WORKING DATA Start Marker

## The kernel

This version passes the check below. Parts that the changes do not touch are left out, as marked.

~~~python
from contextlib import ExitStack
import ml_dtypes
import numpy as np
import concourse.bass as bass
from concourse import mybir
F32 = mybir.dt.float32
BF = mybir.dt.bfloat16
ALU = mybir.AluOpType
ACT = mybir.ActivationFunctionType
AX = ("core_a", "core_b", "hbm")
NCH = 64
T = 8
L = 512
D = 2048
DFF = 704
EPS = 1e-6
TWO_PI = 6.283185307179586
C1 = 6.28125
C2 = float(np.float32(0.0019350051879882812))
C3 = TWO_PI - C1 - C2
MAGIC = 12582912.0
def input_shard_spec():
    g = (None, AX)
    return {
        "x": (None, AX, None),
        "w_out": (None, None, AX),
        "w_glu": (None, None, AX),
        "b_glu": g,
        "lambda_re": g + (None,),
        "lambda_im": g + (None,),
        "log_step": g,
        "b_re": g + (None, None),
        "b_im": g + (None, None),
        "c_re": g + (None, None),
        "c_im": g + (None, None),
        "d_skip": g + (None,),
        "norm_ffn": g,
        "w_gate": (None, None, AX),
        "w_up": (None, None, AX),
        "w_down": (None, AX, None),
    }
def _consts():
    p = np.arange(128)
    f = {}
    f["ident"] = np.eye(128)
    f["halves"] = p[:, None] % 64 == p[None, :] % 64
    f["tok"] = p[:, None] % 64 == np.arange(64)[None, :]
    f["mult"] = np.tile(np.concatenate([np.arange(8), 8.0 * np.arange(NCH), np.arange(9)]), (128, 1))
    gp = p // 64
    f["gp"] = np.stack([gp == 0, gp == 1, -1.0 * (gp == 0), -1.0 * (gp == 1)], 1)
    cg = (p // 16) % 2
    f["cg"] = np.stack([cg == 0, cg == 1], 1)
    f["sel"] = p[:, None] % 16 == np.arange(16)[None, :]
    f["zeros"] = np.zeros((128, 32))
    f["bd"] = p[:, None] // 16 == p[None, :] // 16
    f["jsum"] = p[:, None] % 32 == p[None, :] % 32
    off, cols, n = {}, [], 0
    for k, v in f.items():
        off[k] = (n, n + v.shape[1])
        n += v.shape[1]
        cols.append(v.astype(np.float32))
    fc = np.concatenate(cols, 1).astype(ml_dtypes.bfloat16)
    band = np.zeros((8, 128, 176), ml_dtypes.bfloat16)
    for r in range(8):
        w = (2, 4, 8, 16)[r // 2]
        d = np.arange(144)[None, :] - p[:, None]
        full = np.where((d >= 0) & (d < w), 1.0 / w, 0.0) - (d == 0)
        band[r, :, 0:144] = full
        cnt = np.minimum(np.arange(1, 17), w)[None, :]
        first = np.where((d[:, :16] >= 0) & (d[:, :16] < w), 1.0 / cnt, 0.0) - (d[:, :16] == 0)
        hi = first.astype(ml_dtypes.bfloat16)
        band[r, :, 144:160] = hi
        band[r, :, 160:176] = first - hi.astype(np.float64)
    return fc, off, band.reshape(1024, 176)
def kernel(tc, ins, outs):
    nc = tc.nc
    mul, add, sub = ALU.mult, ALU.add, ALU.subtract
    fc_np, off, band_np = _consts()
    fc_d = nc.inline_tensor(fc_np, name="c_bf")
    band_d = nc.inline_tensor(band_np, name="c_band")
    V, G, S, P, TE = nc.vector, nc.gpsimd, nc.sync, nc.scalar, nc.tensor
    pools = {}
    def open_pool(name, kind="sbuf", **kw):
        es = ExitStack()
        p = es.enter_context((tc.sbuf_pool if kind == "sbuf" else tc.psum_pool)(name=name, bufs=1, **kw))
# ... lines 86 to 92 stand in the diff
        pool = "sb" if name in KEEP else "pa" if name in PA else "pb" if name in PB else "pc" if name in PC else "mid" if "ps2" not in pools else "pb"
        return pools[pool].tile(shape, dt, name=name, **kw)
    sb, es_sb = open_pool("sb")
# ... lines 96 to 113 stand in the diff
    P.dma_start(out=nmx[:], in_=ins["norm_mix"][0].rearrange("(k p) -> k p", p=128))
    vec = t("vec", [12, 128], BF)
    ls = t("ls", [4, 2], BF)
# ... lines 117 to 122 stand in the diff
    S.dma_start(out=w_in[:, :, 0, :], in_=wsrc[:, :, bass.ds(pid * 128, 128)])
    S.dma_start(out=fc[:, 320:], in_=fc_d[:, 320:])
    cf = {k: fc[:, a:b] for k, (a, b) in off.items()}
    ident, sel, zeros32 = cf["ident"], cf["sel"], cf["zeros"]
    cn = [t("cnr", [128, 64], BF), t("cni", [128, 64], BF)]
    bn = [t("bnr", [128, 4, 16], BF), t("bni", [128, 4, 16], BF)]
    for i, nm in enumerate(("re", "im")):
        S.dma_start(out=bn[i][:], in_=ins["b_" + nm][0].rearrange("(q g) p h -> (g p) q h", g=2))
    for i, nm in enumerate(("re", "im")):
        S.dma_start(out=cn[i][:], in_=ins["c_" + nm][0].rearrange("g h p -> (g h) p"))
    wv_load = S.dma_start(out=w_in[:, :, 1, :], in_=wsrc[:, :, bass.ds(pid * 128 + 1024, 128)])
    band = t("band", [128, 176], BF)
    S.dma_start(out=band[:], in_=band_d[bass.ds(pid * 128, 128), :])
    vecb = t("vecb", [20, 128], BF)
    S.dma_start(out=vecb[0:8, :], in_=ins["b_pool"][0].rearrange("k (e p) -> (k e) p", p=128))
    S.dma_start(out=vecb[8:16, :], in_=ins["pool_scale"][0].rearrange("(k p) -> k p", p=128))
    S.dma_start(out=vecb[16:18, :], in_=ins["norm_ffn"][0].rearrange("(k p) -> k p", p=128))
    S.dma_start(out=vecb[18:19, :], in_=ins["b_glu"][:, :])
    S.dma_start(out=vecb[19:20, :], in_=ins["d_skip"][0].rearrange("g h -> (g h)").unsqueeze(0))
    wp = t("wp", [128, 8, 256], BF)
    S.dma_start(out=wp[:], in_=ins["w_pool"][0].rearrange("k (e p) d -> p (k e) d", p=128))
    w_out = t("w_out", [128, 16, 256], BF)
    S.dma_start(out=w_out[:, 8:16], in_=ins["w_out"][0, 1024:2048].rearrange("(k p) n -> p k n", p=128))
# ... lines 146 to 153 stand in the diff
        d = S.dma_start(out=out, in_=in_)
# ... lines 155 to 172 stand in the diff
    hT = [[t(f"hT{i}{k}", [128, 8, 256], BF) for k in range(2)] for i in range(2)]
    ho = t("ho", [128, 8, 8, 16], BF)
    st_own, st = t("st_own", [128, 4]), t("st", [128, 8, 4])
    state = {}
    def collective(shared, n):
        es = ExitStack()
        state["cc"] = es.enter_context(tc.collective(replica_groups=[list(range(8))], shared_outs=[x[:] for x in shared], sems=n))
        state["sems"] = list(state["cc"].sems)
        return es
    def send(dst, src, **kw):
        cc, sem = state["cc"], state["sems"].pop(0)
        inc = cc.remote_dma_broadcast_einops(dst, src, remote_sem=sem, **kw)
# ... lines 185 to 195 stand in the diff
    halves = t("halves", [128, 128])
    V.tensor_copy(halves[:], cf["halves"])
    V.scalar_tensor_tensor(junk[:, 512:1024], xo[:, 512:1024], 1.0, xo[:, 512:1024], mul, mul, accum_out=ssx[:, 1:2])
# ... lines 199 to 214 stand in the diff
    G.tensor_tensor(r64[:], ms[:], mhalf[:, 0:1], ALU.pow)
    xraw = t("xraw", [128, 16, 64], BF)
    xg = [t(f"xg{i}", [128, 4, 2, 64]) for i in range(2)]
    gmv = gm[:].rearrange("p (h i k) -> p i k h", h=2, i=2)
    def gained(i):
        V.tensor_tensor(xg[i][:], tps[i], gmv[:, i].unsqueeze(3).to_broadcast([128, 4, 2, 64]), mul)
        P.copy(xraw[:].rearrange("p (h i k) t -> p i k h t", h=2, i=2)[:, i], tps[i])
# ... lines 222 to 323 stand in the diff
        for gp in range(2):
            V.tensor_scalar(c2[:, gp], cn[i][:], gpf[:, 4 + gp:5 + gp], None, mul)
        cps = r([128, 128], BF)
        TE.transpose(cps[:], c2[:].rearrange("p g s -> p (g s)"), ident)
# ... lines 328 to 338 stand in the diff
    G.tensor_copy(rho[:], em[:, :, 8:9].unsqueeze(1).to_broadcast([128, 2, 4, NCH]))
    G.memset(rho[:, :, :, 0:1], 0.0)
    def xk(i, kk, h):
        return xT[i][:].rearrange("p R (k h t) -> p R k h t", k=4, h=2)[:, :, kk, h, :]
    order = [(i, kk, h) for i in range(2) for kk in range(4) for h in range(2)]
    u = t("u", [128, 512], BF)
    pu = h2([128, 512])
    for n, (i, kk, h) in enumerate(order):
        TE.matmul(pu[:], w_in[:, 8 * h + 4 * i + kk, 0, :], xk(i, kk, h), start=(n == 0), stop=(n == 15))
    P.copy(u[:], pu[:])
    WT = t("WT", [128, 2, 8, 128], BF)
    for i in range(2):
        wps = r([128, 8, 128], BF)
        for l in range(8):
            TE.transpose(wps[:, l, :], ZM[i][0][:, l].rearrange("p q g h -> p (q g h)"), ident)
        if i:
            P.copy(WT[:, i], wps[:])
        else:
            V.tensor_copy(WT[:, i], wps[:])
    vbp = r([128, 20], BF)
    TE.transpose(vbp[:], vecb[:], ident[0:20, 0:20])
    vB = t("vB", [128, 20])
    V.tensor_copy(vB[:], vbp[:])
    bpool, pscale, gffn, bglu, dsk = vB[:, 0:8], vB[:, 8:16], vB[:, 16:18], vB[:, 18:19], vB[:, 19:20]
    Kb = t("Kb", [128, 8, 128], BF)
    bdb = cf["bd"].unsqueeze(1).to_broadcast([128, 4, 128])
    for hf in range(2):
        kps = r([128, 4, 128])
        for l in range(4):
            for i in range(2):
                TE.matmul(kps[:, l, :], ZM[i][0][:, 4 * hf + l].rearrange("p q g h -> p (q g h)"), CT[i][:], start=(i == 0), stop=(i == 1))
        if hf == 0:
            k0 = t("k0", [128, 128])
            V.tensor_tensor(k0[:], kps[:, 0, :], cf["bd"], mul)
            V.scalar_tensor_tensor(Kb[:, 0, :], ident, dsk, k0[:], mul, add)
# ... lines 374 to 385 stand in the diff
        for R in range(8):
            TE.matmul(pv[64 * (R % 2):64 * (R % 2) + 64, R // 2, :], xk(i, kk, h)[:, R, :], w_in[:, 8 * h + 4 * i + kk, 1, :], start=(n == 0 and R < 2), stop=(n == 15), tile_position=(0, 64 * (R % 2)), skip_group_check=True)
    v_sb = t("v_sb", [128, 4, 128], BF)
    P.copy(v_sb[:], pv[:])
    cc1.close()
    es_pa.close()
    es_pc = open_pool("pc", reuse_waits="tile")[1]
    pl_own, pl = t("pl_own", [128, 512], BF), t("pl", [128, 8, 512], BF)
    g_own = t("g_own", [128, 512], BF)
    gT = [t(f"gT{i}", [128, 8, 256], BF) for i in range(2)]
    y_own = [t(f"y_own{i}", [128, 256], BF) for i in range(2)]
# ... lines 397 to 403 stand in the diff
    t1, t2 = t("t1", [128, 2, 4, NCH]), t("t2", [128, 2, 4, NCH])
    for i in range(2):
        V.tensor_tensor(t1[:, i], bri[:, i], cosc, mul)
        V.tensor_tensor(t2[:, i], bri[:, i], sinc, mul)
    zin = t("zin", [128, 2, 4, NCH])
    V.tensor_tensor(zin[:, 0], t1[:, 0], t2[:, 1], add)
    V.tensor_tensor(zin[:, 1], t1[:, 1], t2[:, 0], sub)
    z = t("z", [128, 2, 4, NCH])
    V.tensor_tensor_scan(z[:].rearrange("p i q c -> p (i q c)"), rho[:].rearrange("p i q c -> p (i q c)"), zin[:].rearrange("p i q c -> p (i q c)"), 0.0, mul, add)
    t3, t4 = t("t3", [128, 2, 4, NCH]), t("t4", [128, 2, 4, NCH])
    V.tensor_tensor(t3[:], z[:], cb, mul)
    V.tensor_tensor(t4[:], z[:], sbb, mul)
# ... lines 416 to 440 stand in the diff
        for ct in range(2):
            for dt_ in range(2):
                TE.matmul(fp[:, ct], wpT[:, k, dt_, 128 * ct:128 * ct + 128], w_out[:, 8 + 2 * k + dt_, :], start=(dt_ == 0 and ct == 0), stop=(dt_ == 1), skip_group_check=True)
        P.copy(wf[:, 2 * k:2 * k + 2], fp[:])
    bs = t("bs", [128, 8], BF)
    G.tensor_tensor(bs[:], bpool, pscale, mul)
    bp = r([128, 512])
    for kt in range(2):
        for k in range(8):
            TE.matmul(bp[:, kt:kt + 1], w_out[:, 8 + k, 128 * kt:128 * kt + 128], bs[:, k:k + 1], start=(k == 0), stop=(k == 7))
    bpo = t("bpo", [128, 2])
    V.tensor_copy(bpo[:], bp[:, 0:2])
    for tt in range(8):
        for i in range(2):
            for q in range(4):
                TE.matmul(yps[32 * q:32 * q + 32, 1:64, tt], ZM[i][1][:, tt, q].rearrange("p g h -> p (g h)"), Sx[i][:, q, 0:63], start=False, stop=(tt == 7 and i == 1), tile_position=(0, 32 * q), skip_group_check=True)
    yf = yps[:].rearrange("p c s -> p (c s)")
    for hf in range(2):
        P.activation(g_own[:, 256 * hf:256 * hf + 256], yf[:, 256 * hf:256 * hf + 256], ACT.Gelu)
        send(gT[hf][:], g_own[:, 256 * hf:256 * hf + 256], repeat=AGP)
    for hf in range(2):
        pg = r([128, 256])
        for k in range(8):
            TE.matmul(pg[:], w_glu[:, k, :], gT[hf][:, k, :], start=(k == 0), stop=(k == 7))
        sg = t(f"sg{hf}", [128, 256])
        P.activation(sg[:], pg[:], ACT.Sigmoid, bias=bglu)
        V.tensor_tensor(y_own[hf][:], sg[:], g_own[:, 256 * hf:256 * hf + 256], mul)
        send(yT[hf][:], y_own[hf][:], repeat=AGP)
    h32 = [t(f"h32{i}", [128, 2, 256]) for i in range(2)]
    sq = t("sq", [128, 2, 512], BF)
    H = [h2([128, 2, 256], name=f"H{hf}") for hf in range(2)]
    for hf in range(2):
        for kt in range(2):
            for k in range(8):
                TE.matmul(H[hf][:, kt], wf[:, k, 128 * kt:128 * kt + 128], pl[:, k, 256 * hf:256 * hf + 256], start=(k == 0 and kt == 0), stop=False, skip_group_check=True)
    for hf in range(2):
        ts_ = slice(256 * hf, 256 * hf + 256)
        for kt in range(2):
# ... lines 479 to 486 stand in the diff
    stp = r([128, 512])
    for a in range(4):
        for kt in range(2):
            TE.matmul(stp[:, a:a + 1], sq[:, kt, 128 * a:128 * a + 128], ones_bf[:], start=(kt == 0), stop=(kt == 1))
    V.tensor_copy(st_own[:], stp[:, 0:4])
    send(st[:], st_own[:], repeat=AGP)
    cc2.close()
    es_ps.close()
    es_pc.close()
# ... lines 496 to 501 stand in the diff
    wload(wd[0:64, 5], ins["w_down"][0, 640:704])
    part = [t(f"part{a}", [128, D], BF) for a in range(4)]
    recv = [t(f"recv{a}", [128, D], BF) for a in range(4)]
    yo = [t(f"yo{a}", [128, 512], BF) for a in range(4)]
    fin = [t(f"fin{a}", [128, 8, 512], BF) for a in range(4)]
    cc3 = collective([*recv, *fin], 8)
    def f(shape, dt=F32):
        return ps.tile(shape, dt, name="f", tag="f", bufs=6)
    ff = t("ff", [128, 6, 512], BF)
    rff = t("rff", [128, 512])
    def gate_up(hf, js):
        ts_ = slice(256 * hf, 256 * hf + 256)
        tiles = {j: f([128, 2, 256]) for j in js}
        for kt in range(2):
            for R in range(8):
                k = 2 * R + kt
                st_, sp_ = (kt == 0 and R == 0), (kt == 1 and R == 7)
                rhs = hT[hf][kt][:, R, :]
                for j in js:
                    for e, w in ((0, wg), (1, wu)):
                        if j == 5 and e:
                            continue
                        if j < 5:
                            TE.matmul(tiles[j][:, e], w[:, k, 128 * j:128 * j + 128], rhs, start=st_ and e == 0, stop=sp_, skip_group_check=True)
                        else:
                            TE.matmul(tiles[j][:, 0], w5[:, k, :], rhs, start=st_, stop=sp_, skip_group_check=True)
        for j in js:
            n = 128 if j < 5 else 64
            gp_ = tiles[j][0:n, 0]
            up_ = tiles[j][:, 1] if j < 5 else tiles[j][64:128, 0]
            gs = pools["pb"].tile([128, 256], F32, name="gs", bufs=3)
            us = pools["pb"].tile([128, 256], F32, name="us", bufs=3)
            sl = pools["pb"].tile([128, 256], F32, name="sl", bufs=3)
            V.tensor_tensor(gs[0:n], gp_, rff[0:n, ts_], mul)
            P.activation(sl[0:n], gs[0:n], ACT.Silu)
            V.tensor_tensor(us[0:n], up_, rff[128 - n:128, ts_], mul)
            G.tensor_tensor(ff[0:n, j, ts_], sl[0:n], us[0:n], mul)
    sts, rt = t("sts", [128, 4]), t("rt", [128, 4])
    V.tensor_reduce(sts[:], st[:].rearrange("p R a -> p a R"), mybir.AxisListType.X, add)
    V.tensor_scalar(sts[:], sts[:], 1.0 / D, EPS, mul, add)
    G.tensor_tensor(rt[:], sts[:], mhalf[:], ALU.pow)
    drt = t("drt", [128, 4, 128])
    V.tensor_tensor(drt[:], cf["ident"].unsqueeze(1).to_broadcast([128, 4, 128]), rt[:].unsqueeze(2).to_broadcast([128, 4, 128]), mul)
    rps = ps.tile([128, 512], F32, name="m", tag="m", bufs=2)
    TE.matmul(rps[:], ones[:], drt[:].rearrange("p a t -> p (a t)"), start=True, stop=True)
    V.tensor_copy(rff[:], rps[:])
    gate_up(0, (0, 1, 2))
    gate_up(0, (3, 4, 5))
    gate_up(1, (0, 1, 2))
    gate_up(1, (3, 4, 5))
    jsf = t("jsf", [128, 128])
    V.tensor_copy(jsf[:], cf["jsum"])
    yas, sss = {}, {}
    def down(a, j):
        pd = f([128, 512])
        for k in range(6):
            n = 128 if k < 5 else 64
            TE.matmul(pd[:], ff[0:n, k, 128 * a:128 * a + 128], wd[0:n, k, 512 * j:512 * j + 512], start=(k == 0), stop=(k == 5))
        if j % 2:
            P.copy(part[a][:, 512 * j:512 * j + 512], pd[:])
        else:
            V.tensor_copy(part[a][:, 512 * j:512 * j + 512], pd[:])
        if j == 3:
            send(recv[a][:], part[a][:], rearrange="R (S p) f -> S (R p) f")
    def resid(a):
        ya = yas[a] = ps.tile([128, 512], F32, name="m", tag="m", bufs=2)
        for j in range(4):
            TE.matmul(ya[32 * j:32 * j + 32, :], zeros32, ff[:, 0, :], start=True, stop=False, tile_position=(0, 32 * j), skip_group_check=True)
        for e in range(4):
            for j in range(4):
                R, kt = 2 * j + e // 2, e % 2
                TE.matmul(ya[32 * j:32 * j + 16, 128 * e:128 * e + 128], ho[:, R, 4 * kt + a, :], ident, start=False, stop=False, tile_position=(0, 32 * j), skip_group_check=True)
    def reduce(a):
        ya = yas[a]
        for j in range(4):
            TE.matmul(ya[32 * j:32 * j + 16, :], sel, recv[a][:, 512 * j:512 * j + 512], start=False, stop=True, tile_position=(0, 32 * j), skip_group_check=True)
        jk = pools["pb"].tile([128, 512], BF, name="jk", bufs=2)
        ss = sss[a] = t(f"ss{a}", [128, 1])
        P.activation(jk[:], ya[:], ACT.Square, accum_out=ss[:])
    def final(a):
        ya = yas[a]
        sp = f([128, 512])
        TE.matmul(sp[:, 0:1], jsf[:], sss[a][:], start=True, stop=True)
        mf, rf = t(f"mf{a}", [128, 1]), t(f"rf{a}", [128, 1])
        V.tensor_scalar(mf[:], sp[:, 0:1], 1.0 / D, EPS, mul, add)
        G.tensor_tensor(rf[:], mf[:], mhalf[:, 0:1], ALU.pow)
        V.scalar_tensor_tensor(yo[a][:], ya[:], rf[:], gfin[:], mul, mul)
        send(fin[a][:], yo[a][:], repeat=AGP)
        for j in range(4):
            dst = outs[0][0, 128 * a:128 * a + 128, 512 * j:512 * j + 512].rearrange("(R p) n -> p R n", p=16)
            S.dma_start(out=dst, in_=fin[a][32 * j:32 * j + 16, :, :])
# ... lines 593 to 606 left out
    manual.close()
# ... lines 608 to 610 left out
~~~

WORKING DATA End Marker

• **EXERCISE DETAILS**: Report every line of the records that contains the word "full".

• **ANSWER BELOW**:
        full = np.where((d >= 0) & (d < w), 1.0 / w, 0.0) - (d == 0)
        band[r, :, 0:144] = full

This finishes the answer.